Source data section start

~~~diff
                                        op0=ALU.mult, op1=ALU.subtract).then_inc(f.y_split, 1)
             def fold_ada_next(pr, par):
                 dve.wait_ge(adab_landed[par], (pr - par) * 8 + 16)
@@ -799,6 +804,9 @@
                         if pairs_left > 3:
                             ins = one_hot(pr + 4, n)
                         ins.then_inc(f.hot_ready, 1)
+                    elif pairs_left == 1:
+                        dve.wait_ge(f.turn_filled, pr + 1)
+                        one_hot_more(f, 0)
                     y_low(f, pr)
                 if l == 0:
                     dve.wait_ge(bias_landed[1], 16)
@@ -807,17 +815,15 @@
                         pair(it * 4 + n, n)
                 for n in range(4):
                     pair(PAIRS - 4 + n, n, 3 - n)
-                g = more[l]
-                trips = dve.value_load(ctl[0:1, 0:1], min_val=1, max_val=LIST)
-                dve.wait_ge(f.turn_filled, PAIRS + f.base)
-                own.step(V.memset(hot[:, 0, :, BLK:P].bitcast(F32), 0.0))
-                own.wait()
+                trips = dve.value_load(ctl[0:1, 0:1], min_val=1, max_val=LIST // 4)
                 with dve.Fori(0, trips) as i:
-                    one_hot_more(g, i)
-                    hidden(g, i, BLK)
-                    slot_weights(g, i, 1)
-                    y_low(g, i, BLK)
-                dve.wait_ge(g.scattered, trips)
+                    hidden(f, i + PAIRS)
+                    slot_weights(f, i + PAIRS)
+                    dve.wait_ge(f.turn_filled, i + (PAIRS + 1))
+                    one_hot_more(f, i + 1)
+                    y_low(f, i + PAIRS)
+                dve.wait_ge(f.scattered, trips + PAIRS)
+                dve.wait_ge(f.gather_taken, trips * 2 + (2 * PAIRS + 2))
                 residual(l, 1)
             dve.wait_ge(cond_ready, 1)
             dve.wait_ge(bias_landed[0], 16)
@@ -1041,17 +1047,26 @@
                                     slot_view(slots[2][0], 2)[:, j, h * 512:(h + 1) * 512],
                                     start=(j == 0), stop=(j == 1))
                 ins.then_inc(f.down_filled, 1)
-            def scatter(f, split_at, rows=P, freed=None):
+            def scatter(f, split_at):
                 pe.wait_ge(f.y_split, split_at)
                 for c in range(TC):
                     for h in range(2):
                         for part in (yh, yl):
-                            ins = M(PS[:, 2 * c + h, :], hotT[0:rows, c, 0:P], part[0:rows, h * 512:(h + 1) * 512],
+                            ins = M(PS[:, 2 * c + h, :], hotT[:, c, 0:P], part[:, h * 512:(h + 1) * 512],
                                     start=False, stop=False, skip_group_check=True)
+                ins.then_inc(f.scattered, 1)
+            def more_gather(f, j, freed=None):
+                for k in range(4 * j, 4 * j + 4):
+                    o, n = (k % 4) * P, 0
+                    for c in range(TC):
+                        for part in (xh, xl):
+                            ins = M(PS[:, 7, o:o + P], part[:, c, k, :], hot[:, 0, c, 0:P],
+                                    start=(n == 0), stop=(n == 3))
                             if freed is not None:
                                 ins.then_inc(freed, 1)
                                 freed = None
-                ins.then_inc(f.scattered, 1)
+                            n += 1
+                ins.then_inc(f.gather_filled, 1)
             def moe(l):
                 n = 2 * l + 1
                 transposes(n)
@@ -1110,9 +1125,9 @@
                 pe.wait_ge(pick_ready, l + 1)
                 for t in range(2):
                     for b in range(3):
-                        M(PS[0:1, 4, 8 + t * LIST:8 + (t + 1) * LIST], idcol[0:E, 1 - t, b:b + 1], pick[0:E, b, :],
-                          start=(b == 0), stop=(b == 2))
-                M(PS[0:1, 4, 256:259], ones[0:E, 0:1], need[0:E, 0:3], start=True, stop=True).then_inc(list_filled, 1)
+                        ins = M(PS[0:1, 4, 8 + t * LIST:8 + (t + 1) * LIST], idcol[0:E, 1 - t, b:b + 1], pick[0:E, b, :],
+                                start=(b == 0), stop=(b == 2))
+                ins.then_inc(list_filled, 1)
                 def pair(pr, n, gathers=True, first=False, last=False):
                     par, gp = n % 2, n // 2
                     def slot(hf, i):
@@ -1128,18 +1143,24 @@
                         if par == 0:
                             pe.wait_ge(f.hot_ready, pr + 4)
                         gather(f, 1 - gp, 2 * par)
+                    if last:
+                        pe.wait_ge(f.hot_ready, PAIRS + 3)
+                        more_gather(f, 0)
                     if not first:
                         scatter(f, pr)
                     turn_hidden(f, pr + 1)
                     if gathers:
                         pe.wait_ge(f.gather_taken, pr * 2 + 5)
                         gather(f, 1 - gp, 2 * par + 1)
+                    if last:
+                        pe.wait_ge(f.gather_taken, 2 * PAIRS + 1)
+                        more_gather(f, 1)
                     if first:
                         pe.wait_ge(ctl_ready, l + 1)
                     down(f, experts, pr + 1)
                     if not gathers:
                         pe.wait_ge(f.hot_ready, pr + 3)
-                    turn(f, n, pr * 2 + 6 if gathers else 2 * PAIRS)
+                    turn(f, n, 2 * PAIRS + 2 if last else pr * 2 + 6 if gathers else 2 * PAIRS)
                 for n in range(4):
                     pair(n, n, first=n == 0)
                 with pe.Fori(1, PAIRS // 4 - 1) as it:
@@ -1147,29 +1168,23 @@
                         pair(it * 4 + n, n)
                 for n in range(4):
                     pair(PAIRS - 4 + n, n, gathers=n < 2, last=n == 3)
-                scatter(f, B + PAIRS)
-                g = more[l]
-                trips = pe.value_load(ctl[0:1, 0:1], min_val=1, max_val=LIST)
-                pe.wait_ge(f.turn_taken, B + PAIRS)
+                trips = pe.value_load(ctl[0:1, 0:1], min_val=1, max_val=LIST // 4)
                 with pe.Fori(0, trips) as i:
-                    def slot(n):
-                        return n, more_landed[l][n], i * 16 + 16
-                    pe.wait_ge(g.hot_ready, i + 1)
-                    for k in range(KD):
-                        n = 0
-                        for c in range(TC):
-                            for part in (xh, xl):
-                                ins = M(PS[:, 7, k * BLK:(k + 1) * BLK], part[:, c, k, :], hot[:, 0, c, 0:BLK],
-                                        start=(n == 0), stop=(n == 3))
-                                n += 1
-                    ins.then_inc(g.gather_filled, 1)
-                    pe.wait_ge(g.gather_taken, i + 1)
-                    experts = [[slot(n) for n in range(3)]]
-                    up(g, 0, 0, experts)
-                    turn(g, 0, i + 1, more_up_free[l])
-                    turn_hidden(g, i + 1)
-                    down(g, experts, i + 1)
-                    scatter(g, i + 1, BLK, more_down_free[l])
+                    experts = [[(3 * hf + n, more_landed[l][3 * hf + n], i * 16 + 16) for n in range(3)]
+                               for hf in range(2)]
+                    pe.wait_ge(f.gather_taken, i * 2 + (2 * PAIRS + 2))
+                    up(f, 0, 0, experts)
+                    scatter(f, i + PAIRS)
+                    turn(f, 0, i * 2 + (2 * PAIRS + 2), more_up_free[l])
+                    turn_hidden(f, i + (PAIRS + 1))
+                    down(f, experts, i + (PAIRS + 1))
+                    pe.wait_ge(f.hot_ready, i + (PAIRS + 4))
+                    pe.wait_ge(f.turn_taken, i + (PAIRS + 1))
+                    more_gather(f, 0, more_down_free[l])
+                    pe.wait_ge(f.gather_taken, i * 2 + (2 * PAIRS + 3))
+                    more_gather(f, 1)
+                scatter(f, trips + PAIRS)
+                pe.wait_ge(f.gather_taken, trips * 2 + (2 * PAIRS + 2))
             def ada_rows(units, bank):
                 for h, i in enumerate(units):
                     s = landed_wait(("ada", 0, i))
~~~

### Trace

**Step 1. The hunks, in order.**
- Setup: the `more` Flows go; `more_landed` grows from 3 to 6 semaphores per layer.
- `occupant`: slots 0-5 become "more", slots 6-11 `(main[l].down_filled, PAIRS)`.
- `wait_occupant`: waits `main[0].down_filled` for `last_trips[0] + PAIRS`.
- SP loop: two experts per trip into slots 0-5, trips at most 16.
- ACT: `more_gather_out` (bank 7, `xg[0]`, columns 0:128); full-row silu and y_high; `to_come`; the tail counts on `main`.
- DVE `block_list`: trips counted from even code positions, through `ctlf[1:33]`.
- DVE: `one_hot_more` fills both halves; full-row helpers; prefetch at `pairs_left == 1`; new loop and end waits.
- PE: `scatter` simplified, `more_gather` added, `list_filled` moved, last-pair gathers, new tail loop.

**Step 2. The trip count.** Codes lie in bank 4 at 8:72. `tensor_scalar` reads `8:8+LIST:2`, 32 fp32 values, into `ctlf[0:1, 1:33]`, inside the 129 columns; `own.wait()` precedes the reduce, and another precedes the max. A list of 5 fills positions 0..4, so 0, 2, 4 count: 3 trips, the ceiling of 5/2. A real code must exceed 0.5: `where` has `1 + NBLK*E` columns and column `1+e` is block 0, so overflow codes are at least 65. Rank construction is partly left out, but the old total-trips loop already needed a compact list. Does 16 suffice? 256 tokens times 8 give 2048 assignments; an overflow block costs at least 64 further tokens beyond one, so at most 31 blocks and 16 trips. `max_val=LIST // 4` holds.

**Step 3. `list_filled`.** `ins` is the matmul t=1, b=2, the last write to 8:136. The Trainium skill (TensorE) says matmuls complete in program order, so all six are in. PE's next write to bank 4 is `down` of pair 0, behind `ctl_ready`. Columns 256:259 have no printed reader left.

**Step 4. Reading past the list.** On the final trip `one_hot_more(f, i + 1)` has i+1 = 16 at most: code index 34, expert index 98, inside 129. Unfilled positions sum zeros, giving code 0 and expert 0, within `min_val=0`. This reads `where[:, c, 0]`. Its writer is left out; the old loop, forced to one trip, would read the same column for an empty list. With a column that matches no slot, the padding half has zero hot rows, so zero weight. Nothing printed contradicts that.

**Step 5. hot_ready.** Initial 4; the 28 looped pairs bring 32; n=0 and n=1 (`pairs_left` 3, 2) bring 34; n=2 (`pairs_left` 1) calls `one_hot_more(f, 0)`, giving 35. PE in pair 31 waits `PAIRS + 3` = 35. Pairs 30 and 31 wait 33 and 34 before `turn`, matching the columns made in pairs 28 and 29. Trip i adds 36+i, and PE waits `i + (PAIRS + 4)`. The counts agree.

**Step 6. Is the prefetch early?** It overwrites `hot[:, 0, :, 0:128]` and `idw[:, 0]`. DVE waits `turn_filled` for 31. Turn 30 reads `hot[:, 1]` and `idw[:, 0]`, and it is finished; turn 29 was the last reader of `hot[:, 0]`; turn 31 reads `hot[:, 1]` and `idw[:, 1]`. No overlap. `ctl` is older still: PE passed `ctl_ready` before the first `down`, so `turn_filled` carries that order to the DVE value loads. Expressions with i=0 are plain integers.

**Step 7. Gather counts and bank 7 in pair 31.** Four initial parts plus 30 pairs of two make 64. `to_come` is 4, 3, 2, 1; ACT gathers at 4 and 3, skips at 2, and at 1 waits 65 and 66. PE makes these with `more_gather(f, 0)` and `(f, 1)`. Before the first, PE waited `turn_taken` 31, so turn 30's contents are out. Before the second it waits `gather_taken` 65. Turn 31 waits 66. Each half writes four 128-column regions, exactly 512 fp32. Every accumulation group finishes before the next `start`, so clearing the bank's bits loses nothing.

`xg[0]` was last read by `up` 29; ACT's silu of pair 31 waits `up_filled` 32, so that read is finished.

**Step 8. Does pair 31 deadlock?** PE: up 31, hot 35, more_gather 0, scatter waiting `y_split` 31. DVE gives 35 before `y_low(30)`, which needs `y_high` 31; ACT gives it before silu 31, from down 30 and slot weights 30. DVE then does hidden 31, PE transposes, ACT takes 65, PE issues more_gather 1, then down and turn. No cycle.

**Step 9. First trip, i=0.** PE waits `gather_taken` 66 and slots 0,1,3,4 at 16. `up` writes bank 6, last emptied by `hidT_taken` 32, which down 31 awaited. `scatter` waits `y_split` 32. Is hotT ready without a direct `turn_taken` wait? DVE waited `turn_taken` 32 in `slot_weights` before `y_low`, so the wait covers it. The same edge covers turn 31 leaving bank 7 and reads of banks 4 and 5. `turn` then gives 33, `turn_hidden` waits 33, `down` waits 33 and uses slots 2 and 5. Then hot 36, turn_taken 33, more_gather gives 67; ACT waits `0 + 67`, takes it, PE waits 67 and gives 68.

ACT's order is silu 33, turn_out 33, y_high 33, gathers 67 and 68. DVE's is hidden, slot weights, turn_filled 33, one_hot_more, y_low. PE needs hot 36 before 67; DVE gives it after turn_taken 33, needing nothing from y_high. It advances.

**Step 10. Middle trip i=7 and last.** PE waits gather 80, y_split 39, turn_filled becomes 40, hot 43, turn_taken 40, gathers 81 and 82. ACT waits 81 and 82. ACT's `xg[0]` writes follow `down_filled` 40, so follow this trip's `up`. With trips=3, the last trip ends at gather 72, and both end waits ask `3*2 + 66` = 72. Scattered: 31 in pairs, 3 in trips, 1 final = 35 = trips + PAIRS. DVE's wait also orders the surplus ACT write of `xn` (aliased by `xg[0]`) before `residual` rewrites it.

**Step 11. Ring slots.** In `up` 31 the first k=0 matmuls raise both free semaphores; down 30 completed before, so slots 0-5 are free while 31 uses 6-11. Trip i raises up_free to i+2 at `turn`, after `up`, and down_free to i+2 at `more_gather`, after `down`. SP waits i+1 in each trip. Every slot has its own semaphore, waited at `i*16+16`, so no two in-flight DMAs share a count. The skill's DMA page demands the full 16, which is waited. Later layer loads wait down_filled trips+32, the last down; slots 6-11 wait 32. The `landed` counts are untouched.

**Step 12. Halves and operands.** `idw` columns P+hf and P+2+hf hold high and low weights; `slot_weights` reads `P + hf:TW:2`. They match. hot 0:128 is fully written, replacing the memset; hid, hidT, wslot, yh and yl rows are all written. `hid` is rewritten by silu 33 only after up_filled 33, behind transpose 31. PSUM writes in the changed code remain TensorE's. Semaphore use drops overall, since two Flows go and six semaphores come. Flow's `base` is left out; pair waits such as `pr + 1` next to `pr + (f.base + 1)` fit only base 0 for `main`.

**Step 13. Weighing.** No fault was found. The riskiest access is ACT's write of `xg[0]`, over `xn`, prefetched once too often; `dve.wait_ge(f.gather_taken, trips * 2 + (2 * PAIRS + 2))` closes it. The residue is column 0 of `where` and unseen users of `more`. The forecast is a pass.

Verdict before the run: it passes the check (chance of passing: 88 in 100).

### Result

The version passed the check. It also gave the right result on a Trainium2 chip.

Source data section end

• What the task asks
Can you repeat, word for word, every line above from the one containing "- Setup: the" down to the one containing "new tail loop.", including both?

• Task answer
- Setup: the `more` Flows go; `more_landed` grows from 3 to 6 semaphores per layer.
- `occupant`: slots 0-5 become "more", slots 6-11 `(main[l].down_filled, PAIRS)`.
- `wait_occupant`: waits `main[0].down_filled` for `last_trips[0] + PAIRS`.
- SP loop: two experts per trip into slots 0-5, trips at most 16.
- ACT: `more_gather_out` (bank 7, `xg[0]`, columns 0:128); full-row silu and y_high; `to_come`; the tail counts on `main`.
- DVE `block_list`: trips counted from even code positions, through `ctlf[1:33]`.
- DVE: `one_hot_more` fills both halves; full-row helpers; prefetch at `pairs_left == 1`; new loop and end waits.
- PE: `scatter` simplified, `more_gather` added, `list_filled` moved, last-pair gathers, new tail loop.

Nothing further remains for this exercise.